§ Assigned task: Repeat the data verbatim.

__________________________________________________

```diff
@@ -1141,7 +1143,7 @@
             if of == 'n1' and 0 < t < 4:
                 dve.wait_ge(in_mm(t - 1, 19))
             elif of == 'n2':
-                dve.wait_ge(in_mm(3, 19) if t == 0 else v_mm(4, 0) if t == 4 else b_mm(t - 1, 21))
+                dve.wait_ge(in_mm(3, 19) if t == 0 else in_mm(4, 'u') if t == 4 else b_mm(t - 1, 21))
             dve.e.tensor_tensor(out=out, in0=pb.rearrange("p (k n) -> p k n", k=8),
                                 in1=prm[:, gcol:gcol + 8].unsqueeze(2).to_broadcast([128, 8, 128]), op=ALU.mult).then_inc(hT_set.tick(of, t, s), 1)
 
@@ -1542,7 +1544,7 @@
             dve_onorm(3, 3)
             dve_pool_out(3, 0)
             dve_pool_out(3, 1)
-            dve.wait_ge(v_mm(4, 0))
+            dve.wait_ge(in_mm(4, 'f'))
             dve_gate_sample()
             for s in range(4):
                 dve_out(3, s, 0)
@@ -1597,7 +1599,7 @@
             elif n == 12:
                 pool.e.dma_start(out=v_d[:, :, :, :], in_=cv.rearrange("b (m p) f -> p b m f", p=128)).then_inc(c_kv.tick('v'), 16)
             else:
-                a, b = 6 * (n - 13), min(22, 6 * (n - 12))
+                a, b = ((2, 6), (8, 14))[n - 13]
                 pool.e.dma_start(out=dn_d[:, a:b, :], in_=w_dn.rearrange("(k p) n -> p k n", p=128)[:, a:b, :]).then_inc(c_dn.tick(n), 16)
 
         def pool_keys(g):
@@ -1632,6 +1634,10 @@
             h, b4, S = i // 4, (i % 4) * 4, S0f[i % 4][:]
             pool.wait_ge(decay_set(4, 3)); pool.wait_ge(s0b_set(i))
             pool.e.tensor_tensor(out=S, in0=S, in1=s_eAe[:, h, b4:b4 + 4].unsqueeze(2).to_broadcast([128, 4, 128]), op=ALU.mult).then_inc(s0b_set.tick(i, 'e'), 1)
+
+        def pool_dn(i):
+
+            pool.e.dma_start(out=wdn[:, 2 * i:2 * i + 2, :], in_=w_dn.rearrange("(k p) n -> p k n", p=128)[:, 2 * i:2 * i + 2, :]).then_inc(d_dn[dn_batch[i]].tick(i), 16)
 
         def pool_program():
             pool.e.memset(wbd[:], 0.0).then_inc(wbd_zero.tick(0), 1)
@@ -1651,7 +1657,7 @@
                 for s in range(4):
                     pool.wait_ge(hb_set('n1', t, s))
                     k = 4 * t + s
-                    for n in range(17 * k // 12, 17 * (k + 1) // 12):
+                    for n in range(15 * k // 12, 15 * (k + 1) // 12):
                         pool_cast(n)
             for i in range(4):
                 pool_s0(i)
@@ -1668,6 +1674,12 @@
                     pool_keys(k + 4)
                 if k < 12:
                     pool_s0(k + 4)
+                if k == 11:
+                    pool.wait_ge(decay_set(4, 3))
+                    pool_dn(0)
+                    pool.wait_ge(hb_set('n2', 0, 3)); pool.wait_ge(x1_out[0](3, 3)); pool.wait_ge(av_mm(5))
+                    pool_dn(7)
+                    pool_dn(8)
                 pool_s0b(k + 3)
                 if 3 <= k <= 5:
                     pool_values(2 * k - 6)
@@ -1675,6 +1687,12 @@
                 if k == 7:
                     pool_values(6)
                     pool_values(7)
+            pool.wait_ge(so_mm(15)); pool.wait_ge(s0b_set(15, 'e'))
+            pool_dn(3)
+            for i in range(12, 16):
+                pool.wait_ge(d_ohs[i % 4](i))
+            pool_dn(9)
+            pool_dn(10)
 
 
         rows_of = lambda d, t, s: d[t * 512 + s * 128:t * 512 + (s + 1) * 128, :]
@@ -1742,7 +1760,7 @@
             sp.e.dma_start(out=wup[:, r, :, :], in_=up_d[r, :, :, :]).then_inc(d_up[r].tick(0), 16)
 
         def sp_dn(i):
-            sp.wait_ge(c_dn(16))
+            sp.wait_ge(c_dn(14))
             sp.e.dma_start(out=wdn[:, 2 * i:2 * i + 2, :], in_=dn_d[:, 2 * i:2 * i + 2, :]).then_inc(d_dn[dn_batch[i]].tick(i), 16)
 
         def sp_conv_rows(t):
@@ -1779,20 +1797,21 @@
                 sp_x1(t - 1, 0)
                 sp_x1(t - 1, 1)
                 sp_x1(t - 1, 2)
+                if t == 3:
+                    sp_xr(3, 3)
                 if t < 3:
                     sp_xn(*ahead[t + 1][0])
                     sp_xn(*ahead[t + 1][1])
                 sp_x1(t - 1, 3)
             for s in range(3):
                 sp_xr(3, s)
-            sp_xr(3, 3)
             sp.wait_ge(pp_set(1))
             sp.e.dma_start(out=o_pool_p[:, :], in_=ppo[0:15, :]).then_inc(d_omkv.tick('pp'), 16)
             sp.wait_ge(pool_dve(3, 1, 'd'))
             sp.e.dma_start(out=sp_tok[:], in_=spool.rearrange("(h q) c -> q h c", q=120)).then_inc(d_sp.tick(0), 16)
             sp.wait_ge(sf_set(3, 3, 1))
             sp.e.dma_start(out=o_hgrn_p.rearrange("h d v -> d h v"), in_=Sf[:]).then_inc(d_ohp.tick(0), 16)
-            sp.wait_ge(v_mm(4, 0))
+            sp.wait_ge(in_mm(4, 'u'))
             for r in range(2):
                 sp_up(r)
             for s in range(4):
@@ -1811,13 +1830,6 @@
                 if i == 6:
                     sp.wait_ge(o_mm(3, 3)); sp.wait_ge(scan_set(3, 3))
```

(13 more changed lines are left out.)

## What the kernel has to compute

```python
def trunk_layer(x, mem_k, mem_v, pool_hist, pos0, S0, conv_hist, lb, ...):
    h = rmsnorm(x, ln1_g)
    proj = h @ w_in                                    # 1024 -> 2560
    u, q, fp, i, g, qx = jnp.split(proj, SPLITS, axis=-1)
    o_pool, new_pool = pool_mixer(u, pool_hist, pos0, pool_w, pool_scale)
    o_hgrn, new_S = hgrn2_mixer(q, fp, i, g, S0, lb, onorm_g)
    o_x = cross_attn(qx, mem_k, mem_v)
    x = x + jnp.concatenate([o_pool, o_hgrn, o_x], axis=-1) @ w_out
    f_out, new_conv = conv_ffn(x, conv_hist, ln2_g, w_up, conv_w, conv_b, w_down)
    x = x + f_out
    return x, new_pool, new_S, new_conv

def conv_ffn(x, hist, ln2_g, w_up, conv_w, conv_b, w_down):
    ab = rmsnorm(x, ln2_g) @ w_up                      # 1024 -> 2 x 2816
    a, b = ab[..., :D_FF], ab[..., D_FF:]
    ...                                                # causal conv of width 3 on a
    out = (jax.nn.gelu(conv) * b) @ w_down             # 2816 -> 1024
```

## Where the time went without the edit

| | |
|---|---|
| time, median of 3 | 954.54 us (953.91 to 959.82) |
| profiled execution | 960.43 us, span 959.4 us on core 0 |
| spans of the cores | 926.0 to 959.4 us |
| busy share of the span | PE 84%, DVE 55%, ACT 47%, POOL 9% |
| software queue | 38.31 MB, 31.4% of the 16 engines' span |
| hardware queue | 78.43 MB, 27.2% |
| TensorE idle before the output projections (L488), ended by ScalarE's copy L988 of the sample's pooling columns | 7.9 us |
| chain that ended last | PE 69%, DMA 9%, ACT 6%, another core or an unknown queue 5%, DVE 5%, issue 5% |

__________________________________________________

§ Task output:
```diff
@@ -1141,7 +1143,7 @@
             if of == 'n1' and 0 < t < 4:
                 dve.wait_ge(in_mm(t - 1, 19))
             elif of == 'n2':
-                dve.wait_ge(in_mm(3, 19) if t == 0 else v_mm(4, 0) if t == 4 else b_mm(t - 1, 21))
+                dve.wait_ge(in_mm(3, 19) if t == 0 else in_mm(4, 'u') if t == 4 else b_mm(t - 1, 21))
             dve.e.tensor_tensor(out=out, in0=pb.rearrange("p (k n) -> p k n", k=8),
                                 in1=prm[:, gcol:gcol + 8].unsqueeze(2).to_broadcast([128, 8, 128]), op=ALU.mult).then_inc(hT_set.tick(of, t, s), 1)
 
@@ -1542,7 +1544,7 @@
             dve_onorm(3, 3)
             dve_pool_out(3, 0)
             dve_pool_out(3, 1)
-            dve.wait_ge(v_mm(4, 0))
+            dve.wait_ge(in_mm(4, 'f'))
             dve_gate_sample()
             for s in range(4):
                 dve_out(3, s, 0)
@@ -1597,7 +1599,7 @@
             elif n == 12:
                 pool.e.dma_start(out=v_d[:, :, :, :], in_=cv.rearrange("b (m p) f -> p b m f", p=128)).then_inc(c_kv.tick('v'), 16)
             else:
-                a, b = 6 * (n - 13), min(22, 6 * (n - 12))
+                a, b = ((2, 6), (8, 14))[n - 13]
                 pool.e.dma_start(out=dn_d[:, a:b, :], in_=w_dn.rearrange("(k p) n -> p k n", p=128)[:, a:b, :]).then_inc(c_dn.tick(n), 16)
 
         def pool_keys(g):
@@ -1632,6 +1634,10 @@
             h, b4, S = i // 4, (i % 4) * 4, S0f[i % 4][:]
             pool.wait_ge(decay_set(4, 3)); pool.wait_ge(s0b_set(i))
             pool.e.tensor_tensor(out=S, in0=S, in1=s_eAe[:, h, b4:b4 + 4].unsqueeze(2).to_broadcast([128, 4, 128]), op=ALU.mult).then_inc(s0b_set.tick(i, 'e'), 1)
+
+        def pool_dn(i):
+
+            pool.e.dma_start(out=wdn[:, 2 * i:2 * i + 2, :], in_=w_dn.rearrange("(k p) n -> p k n", p=128)[:, 2 * i:2 * i + 2, :]).then_inc(d_dn[dn_batch[i]].tick(i), 16)
 
         def pool_program():
             pool.e.memset(wbd[:], 0.0).then_inc(wbd_zero.tick(0), 1)
@@ -1651,7 +1657,7 @@
                 for s in range(4):
                     pool.wait_ge(hb_set('n1', t, s))
                     k = 4 * t + s
-                    for n in range(17 * k // 12, 17 * (k + 1) // 12):
+                    for n in range(15 * k // 12, 15 * (k + 1) // 12):
                         pool_cast(n)
             for i in range(4):
                 pool_s0(i)
@@ -1668,6 +1674,12 @@
                     pool_keys(k + 4)
                 if k < 12:
                     pool_s0(k + 4)
+                if k == 11:
+                    pool.wait_ge(decay_set(4, 3))
+                    pool_dn(0)
+                    pool.wait_ge(hb_set('n2', 0, 3)); pool.wait_ge(x1_out[0](3, 3)); pool.wait_ge(av_mm(5))
+                    pool_dn(7)
+                    pool_dn(8)
                 pool_s0b(k + 3)
                 if 3 <= k <= 5:
                     pool_values(2 * k - 6)
@@ -1675,6 +1687,12 @@
                 if k == 7:
                     pool_values(6)
                     pool_values(7)
+            pool.wait_ge(so_mm(15)); pool.wait_ge(s0b_set(15, 'e'))
+            pool_dn(3)
+            for i in range(12, 16):
+                pool.wait_ge(d_ohs[i % 4](i))
+            pool_dn(9)
+            pool_dn(10)
 
 
         rows_of = lambda d, t, s: d[t * 512 + s * 128:t * 512 + (s + 1) * 128, :]
@@ -1742,7 +1760,7 @@
             sp.e.dma_start(out=wup[:, r, :, :], in_=up_d[r, :, :, :]).then_inc(d_up[r].tick(0), 16)
 
         def sp_dn(i):
-            sp.wait_ge(c_dn(16))
+            sp.wait_ge(c_dn(14))
             sp.e.dma_start(out=wdn[:, 2 * i:2 * i + 2, :], in_=dn_d[:, 2 * i:2 * i + 2, :]).then_inc(d_dn[dn_batch[i]].tick(i), 16)
 
         def sp_conv_rows(t):
@@ -1779,20 +1797,21 @@
                 sp_x1(t - 1, 0)
                 sp_x1(t - 1, 1)
                 sp_x1(t - 1, 2)
+                if t == 3:
+                    sp_xr(3, 3)
                 if t < 3:
                     sp_xn(*ahead[t + 1][0])
                     sp_xn(*ahead[t + 1][1])
                 sp_x1(t - 1, 3)
             for s in range(3):
                 sp_xr(3, s)
-            sp_xr(3, 3)
             sp.wait_ge(pp_set(1))
             sp.e.dma_start(out=o_pool_p[:, :], in_=ppo[0:15, :]).then_inc(d_omkv.tick('pp'), 16)
             sp.wait_ge(pool_dve(3, 1, 'd'))
             sp.e.dma_start(out=sp_tok[:], in_=spool.rearrange("(h q) c -> q h c", q=120)).then_inc(d_sp.tick(0), 16)
             sp.wait_ge(sf_set(3, 3, 1))
             sp.e.dma_start(out=o_hgrn_p.rearrange("h d v -> d h v"), in_=Sf[:]).then_inc(d_ohp.tick(0), 16)
-            sp.wait_ge(v_mm(4, 0))
+            sp.wait_ge(in_mm(4, 'u'))
             for r in range(2):
                 sp_up(r)
             for s in range(4):
@@ -1811,13 +1830,6 @@
                 if i == 6:
                     sp.wait_ge(o_mm(3, 3)); sp.wait_ge(scan_set(3, 3))
```

(13 more changed lines are left out.)

## What the kernel has to compute

```python
def trunk_layer(x, mem_k, mem_v, pool_hist, pos0, S0, conv_hist, lb, ...):
    h = rmsnorm(x, ln1_g)
    proj = h @ w_in                                    # 1024 -> 2560
    u, q, fp, i, g, qx = jnp.split(proj, SPLITS, axis=-1)
    o_pool, new_pool = pool_mixer(u, pool_hist, pos0, pool_w, pool_scale)
    o_hgrn, new_S = hgrn2_mixer(q, fp, i, g, S0, lb, onorm_g)
    o_x = cross_attn(qx, mem_k, mem_v)
    x = x + jnp.concatenate([o_pool, o_hgrn, o_x], axis=-1) @ w_out
    f_out, new_conv = conv_ffn(x, conv_hist, ln2_g, w_up, conv_w, conv_b, w_down)
    x = x + f_out
    return x, new_pool, new_S, new_conv

def conv_ffn(x, hist, ln2_g, w_up, conv_w, conv_b, w_down):
    ab = rmsnorm(x, ln2_g) @ w_up                      # 1024 -> 2 x 2816
    a, b = ab[..., :D_FF], ab[..., D_FF:]
    ...                                                # causal conv of width 3 on a
    out = (jax.nn.gelu(conv) * b) @ w_down             # 2816 -> 1024
```

## Where the time went without the edit

| | |
|---|---|
| time, median of 3 | 954.54 us (953.91 to 959.82) |
| profiled execution | 960.43 us, span 959.4 us on core 0 |
| spans of the cores | 926.0 to 959.4 us |
| busy share of the span | PE 84%, DVE 55%, ACT 47%, POOL 9% |
| software queue | 38.31 MB, 31.4% of the 16 engines' span |
| hardware queue | 78.43 MB, 27.2% |
| TensorE idle before the output projections (L488), ended by ScalarE's copy L988 of the sample's pooling columns | 7.9 us |
| chain that ended last | PE 69%, DMA 9%, ACT 6%, another core or an unknown queue 5%, DVE 5%, issue 5% |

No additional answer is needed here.